From the line with "10. DVE by hand." through the line with "core 0 I-3359: parked", repeat the entries verbatim, both end lines included, and add nothing.

--- Dataset records Enclosed Below ---

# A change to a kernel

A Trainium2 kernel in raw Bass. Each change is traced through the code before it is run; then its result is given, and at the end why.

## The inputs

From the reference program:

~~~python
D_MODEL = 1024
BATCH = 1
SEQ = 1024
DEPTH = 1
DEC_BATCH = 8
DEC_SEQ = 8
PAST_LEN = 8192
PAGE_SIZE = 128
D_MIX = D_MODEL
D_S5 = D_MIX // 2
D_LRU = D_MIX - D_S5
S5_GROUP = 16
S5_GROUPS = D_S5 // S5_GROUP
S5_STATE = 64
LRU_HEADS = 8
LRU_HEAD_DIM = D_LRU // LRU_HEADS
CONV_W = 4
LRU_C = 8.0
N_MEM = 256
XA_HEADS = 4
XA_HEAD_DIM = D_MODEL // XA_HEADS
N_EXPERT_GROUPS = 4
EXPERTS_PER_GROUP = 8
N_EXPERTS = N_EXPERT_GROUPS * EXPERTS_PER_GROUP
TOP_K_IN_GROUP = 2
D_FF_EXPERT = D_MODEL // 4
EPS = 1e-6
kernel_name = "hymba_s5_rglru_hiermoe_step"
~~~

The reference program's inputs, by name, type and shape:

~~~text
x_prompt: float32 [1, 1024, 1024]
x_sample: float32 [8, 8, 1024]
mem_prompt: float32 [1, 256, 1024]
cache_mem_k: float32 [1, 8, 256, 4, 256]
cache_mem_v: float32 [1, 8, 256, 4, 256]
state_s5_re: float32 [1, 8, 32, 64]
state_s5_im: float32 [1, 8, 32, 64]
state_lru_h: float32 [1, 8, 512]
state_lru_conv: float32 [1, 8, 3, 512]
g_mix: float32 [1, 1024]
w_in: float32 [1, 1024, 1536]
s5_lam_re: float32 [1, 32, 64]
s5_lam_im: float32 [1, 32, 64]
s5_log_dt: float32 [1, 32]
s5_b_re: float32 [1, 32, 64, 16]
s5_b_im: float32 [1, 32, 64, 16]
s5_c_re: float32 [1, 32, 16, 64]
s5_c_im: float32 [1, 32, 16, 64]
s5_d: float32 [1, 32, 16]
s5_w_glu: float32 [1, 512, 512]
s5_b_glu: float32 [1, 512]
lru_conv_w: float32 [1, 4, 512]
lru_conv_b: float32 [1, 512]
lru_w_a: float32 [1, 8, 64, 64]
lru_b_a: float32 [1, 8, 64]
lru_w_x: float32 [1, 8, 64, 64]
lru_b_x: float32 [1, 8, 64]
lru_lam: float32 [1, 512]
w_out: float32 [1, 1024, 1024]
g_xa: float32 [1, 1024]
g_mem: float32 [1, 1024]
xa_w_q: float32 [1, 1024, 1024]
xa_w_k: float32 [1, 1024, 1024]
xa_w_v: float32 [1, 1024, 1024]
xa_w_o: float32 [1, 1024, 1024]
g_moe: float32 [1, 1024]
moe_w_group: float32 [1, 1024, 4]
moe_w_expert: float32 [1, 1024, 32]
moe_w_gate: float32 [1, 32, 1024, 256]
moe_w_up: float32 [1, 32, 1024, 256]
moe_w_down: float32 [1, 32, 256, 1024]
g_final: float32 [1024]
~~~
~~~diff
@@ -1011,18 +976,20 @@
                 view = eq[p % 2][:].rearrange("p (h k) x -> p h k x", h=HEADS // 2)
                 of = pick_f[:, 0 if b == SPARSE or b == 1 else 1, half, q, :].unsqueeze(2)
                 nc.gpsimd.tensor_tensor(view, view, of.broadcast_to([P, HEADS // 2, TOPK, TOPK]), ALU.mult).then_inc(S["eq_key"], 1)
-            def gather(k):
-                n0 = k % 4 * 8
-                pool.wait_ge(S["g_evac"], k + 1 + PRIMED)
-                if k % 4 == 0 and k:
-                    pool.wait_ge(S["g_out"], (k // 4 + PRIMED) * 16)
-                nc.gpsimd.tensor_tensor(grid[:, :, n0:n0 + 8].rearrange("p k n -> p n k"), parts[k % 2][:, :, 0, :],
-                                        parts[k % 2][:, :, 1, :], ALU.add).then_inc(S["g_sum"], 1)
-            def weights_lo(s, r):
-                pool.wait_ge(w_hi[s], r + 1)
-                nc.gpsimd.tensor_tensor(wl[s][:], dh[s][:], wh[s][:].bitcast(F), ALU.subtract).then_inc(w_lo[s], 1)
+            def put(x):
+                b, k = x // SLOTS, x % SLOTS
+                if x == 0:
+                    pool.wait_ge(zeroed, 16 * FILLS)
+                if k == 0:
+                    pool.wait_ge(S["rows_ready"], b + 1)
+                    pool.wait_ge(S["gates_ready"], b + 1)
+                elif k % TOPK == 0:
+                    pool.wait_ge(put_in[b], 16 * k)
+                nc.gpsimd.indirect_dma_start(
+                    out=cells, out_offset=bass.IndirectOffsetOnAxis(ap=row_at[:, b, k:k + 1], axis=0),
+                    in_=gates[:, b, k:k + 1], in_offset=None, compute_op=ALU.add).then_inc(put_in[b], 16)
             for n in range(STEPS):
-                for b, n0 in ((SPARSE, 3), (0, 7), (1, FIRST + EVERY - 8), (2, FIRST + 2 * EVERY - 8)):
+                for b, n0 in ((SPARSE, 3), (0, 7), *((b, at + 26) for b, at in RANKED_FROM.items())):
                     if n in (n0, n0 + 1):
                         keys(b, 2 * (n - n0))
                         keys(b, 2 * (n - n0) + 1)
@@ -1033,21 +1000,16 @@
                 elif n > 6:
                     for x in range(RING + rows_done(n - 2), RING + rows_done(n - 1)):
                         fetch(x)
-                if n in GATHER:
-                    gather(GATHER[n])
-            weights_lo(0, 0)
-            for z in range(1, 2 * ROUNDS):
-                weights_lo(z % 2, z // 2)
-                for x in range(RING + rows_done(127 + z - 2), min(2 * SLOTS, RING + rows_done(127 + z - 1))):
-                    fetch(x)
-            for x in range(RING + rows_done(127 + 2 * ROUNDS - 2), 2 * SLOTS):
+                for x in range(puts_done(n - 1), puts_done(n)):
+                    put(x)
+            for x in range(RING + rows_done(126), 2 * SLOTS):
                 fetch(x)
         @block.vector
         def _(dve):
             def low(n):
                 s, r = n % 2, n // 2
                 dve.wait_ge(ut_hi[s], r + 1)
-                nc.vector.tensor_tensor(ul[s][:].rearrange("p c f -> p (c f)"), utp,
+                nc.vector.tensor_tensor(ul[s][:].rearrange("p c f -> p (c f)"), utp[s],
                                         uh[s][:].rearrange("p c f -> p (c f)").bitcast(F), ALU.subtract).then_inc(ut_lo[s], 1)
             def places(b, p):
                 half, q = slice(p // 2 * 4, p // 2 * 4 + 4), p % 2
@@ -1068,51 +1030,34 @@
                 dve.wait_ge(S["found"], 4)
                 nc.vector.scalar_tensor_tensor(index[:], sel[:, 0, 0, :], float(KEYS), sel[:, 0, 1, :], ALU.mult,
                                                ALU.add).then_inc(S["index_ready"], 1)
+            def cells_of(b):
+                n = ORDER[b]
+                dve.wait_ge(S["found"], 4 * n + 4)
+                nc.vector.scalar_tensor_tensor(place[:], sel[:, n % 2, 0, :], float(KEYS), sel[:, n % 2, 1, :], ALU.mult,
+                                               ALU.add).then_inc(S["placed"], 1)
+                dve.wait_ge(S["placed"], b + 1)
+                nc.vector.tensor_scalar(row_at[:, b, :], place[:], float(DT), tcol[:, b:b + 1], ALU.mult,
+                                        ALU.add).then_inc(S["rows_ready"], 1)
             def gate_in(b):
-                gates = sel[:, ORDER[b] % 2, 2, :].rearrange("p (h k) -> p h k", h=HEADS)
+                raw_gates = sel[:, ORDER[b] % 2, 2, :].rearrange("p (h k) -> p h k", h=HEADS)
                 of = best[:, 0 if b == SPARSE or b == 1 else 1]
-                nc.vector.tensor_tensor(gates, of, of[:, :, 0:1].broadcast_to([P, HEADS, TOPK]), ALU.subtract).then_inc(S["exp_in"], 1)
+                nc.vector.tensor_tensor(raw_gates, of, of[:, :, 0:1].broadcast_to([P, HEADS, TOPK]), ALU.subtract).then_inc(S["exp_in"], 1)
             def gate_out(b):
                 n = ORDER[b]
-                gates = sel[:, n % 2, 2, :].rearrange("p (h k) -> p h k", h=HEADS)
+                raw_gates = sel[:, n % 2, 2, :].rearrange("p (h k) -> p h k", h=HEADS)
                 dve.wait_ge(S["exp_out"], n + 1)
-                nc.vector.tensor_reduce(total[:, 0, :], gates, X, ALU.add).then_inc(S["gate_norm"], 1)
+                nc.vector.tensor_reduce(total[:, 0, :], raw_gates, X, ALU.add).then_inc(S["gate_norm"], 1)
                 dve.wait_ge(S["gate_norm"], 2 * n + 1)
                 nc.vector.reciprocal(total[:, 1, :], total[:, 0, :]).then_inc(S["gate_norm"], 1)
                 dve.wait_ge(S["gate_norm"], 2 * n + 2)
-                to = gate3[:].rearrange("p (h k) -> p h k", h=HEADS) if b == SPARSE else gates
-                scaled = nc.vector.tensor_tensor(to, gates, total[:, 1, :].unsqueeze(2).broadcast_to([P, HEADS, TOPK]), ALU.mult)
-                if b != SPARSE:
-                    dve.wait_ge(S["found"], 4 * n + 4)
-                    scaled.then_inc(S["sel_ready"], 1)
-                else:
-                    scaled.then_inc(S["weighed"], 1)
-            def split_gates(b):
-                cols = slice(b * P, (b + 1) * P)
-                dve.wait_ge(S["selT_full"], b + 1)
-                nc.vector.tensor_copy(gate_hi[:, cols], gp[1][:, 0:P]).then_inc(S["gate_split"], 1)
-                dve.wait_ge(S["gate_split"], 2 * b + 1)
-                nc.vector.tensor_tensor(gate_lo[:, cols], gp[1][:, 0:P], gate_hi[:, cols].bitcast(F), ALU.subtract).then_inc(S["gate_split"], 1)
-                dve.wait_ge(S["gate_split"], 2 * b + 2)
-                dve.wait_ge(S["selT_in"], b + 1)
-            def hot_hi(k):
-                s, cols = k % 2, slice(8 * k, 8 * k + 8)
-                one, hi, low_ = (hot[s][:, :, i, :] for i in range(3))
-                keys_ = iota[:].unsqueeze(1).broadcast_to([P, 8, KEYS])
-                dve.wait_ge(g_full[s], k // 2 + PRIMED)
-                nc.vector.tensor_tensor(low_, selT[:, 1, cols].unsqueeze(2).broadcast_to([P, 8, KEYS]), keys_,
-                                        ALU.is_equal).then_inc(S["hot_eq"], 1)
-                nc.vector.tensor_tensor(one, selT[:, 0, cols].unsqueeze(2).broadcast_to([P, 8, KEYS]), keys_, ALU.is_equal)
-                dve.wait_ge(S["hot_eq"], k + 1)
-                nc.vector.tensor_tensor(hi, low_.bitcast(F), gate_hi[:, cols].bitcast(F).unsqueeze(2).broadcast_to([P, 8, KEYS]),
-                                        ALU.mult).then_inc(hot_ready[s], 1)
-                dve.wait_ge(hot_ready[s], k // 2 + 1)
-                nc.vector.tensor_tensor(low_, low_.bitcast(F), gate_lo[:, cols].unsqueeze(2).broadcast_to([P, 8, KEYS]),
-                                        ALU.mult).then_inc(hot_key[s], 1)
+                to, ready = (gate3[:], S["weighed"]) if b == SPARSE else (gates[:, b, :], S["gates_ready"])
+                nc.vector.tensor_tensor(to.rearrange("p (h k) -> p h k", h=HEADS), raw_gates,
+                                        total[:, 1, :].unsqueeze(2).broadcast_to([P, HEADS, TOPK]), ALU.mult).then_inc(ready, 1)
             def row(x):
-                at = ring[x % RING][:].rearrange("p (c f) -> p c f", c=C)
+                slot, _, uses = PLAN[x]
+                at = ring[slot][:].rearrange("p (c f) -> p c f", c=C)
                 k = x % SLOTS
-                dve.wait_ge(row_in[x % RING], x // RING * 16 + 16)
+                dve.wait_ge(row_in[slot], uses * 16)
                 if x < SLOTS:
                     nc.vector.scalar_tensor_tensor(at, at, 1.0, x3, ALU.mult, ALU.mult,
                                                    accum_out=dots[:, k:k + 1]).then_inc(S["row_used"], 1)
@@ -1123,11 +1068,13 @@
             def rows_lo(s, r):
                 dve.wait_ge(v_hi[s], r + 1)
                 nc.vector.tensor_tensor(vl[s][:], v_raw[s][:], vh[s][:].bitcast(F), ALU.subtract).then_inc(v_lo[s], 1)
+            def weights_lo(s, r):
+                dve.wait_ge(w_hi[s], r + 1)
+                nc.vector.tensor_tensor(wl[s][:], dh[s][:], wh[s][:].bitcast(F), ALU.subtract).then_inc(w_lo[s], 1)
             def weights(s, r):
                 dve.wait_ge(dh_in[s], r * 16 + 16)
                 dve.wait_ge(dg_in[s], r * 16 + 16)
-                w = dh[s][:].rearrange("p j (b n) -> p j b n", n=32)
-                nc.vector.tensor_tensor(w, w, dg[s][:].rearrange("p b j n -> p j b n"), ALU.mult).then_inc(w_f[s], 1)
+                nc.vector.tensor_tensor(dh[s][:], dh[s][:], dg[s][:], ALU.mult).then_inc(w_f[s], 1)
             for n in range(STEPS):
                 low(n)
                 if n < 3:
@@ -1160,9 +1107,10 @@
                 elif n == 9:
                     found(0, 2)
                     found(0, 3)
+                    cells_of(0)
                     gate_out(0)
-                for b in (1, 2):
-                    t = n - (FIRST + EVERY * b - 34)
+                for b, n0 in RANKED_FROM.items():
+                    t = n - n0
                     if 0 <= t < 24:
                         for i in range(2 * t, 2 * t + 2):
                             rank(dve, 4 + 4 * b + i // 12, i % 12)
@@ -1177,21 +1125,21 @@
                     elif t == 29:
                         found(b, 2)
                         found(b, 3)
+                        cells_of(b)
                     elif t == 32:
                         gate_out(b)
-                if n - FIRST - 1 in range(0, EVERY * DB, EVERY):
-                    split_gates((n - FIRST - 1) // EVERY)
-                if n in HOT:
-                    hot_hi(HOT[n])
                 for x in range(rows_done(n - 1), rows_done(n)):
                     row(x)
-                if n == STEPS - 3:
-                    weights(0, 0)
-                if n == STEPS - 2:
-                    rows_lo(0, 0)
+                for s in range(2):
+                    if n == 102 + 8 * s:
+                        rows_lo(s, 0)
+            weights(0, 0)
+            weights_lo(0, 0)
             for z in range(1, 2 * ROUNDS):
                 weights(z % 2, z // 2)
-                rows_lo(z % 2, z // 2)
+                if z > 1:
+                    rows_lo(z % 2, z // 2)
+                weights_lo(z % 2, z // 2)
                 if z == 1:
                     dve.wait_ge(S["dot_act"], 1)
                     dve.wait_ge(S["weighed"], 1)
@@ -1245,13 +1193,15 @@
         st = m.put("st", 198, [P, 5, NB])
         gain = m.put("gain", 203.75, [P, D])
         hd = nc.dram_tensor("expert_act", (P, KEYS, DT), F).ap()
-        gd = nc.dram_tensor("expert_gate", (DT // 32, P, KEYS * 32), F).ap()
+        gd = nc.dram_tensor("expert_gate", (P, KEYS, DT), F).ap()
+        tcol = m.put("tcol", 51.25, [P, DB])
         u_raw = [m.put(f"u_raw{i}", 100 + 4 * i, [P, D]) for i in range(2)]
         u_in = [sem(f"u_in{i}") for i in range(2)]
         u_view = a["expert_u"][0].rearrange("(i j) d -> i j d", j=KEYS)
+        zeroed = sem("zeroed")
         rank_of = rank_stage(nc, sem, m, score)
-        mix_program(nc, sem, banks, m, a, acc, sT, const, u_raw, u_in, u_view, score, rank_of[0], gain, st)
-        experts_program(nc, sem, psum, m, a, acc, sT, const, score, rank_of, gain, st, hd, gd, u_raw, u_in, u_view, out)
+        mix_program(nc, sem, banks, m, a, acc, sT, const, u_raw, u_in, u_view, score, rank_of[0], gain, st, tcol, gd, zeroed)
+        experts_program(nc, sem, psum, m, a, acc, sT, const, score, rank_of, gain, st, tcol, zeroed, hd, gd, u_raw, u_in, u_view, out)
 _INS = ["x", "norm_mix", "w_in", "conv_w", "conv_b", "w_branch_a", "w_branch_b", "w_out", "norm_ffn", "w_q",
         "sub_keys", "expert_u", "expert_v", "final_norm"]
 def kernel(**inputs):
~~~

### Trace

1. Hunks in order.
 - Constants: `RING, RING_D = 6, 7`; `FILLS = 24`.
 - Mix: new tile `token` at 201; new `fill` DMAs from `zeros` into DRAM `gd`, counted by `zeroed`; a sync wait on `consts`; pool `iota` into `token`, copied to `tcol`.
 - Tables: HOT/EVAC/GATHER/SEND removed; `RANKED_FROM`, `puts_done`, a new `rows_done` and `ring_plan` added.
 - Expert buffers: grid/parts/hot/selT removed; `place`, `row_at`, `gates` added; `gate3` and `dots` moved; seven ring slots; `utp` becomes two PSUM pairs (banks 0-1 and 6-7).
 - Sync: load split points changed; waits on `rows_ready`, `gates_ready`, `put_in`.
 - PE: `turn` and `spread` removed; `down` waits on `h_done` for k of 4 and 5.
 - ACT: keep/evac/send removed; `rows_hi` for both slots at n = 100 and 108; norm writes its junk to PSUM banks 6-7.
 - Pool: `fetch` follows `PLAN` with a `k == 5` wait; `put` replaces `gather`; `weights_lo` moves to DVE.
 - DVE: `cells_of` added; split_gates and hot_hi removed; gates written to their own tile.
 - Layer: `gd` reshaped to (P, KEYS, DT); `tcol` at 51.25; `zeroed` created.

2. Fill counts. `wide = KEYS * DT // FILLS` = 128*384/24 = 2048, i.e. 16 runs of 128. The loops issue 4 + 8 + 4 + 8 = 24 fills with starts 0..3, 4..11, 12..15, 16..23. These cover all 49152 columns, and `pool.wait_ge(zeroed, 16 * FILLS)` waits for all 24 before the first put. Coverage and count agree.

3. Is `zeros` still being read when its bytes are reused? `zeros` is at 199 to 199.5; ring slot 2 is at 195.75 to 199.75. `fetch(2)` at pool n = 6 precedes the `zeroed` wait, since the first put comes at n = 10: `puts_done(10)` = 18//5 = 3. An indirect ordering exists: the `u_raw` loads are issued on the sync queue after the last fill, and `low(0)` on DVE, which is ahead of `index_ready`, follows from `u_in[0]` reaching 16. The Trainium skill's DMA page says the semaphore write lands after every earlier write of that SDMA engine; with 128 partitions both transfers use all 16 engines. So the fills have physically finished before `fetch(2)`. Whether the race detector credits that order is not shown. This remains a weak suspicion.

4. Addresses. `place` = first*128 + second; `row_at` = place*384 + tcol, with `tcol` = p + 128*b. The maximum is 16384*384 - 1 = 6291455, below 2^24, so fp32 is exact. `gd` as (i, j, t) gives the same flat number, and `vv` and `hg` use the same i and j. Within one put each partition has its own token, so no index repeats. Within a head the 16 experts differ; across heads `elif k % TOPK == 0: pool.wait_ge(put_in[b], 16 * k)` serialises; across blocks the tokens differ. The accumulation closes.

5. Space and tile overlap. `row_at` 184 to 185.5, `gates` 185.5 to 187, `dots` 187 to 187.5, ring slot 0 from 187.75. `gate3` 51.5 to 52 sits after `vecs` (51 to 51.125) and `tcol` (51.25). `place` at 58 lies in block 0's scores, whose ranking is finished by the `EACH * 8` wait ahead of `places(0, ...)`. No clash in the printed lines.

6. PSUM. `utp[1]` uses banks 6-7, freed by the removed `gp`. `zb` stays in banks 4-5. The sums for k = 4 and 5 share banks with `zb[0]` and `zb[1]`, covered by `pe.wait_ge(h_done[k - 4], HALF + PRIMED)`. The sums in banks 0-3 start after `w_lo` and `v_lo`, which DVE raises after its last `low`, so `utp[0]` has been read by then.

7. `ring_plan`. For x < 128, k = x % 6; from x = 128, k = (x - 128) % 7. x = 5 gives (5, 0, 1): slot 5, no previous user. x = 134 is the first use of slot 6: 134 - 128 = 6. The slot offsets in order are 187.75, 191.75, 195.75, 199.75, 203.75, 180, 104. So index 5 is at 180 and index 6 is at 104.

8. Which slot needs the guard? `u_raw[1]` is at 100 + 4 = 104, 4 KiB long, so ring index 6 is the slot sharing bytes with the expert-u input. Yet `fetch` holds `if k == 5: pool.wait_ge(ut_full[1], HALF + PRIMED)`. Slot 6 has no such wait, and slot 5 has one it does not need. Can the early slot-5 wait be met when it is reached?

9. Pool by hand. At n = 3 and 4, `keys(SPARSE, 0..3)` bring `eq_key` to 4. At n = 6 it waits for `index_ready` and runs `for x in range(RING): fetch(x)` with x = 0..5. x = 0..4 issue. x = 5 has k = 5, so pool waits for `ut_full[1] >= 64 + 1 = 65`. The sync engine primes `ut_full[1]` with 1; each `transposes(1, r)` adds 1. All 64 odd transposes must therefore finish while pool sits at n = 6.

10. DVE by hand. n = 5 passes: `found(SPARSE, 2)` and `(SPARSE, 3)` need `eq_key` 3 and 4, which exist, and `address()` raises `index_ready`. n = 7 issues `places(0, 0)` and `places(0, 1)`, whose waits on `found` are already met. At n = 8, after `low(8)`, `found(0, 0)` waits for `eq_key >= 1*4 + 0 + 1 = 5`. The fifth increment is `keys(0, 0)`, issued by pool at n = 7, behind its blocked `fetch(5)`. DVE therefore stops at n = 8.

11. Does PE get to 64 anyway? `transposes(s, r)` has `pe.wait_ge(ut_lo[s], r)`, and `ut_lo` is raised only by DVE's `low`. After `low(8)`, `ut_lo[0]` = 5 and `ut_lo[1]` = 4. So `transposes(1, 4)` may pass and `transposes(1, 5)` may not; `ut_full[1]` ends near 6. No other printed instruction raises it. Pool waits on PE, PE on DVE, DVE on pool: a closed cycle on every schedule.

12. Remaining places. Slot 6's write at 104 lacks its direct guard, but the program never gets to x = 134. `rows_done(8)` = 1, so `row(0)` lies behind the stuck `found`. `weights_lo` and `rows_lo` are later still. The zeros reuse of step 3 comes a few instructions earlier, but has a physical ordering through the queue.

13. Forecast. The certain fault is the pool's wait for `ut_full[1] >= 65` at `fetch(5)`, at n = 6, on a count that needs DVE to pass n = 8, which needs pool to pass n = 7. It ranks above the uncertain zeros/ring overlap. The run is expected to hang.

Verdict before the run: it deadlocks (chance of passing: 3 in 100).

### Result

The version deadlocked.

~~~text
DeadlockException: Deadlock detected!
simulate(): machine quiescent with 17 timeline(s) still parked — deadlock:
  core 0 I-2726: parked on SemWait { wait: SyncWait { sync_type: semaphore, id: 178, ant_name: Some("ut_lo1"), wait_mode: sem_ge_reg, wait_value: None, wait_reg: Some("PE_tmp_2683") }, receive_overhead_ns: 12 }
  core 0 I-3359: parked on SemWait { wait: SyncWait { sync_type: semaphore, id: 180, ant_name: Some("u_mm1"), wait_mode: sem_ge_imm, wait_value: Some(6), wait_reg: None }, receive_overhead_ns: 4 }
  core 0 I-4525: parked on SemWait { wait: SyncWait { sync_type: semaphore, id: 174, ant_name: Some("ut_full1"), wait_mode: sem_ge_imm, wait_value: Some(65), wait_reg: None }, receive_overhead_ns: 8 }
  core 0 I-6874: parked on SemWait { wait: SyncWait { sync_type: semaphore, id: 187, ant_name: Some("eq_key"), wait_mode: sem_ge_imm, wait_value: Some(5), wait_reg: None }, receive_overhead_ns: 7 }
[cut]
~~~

--- End of Enclosed Dataset records ---

■ Task result ■
10. DVE by hand. n = 5 passes: `found(SPARSE, 2)` and `(SPARSE, 3)` need `eq_key` 3 and 4, which exist, and `address()` raises `index_ready`. n = 7 issues `places(0, 0)` and `places(0, 1)`, whose waits on `found` are already met. At n = 8, after `low(8)`, `found(0, 0)` waits for `eq_key >= 1*4 + 0 + 1 = 5`. The fifth increment is `keys(0, 0)`, issued by pool at n = 7, behind its blocked `fetch(5)`. DVE therefore stops at n = 8.

11. Does PE get to 64 anyway? `transposes(s, r)` has `pe.wait_ge(ut_lo[s], r)`, and `ut_lo` is raised only by DVE's `low`. After `low(8)`, `ut_lo[0]` = 5 and `ut_lo[1]` = 4. So `transposes(1, 4)` may pass and `transposes(1, 5)` may not; `ut_full[1]` ends near 6. No other printed instruction raises it. Pool waits on PE, PE on DVE, DVE on pool: a closed cycle on every schedule.

12. Remaining places. Slot 6's write at 104 lacks its direct guard, but the program never gets to x = 134. `rows_done(8)` = 1, so `row(0)` lies behind the stuck `found`. `weights_lo` and `rows_lo` are later still. The zeros reuse of step 3 comes a few instructions earlier, but has a physical ordering through the queue.

13. Forecast. The certain fault is the pool's wait for `ut_full[1] >= 65` at `fetch(5)`, at n = 6, on a count that needs DVE to pass n = 8, which needs pool to pass n = 7. It ranks above the uncertain zeros/ring overlap. The run is expected to hang.

Verdict before the run: it deadlocks (chance of passing: 3 in 100).

### Result

The version deadlocked.

~~~text
DeadlockException: Deadlock detected!
simulate(): machine quiescent with 17 timeline(s) still parked — deadlock:
  core 0 I-2726: parked on SemWait { wait: SyncWait { sync_type: semaphore, id: 178, ant_name: Some("ut_lo1"), wait_mode: sem_ge_reg, wait_value: None, wait_reg: Some("PE_tmp_2683") }, receive_overhead_ns: 12 }
  core 0 I-3359: parked on SemWait { wait: SyncWait { sync_type: semaphore, id: 180, ant_name: Some("u_mm1"), wait_mode: sem_ge_imm, wait_value: Some(6), wait_reg: None }, receive_overhead_ns: 4 }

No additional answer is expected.